WHAT TO PRODUCE: Taking the line containing "D_FF = 4 * D_MODEL" as the first and the last line of the entries as the end, reproduce every line between them exactly, including both.

(DATASET)

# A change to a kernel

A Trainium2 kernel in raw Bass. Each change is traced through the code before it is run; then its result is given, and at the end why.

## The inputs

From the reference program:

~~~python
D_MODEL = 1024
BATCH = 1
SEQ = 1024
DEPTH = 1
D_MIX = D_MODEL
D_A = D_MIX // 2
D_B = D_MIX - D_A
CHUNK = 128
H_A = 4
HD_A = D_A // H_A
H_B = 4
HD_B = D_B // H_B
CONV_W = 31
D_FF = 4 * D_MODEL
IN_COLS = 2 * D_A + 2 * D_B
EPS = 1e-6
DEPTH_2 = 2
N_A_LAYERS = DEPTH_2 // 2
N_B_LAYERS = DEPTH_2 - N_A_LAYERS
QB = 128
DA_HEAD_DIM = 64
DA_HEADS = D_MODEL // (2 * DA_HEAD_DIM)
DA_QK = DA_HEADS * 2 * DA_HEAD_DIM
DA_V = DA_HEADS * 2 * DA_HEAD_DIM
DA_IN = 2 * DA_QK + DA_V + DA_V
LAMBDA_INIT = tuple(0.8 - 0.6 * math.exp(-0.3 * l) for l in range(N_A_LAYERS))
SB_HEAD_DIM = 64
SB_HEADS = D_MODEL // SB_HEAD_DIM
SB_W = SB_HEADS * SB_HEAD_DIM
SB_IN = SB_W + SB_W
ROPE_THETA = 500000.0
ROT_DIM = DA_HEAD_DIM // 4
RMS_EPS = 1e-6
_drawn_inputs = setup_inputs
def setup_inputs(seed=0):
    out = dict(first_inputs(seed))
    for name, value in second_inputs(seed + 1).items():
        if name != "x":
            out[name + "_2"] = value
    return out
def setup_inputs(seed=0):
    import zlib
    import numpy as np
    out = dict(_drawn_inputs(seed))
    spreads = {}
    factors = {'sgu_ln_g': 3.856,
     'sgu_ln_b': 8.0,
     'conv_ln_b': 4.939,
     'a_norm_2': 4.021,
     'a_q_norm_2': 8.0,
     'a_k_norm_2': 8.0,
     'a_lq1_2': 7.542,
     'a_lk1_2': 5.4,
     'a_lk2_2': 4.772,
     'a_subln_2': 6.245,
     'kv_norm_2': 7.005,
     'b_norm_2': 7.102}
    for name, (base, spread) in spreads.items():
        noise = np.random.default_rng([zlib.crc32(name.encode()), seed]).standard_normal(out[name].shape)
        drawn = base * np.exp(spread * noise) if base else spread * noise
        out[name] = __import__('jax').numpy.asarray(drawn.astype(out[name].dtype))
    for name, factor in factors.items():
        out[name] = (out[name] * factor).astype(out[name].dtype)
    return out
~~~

(End DATASET)

RESULT FOR THIS TASK:
D_FF = 4 * D_MODEL
IN_COLS = 2 * D_A + 2 * D_B
EPS = 1e-6
DEPTH_2 = 2
N_A_LAYERS = DEPTH_2 // 2
N_B_LAYERS = DEPTH_2 - N_A_LAYERS
QB = 128
DA_HEAD_DIM = 64
DA_HEADS = D_MODEL // (2 * DA_HEAD_DIM)
DA_QK = DA_HEADS * 2 * DA_HEAD_DIM
DA_V = DA_HEADS * 2 * DA_HEAD_DIM
DA_IN = 2 * DA_QK + DA_V + DA_V
LAMBDA_INIT = tuple(0.8 - 0.6 * math.exp(-0.3 * l) for l in range(N_A_LAYERS))
SB_HEAD_DIM = 64
SB_HEADS = D_MODEL // SB_HEAD_DIM
SB_W = SB_HEADS * SB_HEAD_DIM
SB_IN = SB_W + SB_W
ROPE_THETA = 500000.0
ROT_DIM = DA_HEAD_DIM // 4
RMS_EPS = 1e-6
_drawn_inputs = setup_inputs
def setup_inputs(seed=0):
    out = dict(first_inputs(seed))
    for name, value in second_inputs(seed + 1).items():
        if name != "x":
            out[name + "_2"] = value
    return out
def setup_inputs(seed=0):
    import zlib
    import numpy as np
    out = dict(_drawn_inputs(seed))
    spreads = {}
    factors = {'sgu_ln_g': 3.856,
     'sgu_ln_b': 8.0,
     'conv_ln_b': 4.939,
     'a_norm_2': 4.021,
     'a_q_norm_2': 8.0,
     'a_k_norm_2': 8.0,
     'a_lq1_2': 7.542,
     'a_lk1_2': 5.4,
     'a_lk2_2': 4.772,
     'a_subln_2': 6.245,
     'kv_norm_2': 7.005,
     'b_norm_2': 7.102}
    for name, (base, spread) in spreads.items():
        noise = np.random.default_rng([zlib.crc32(name.encode()), seed]).standard_normal(out[name].shape)
        drawn = base * np.exp(spread * noise) if base else spread * noise
        out[name] = __import__('jax').numpy.asarray(drawn.astype(out[name].dtype))
    for name, factor in factors.items():
        out[name] = (out[name] * factor).astype(out[name].dtype)
    return out
~~~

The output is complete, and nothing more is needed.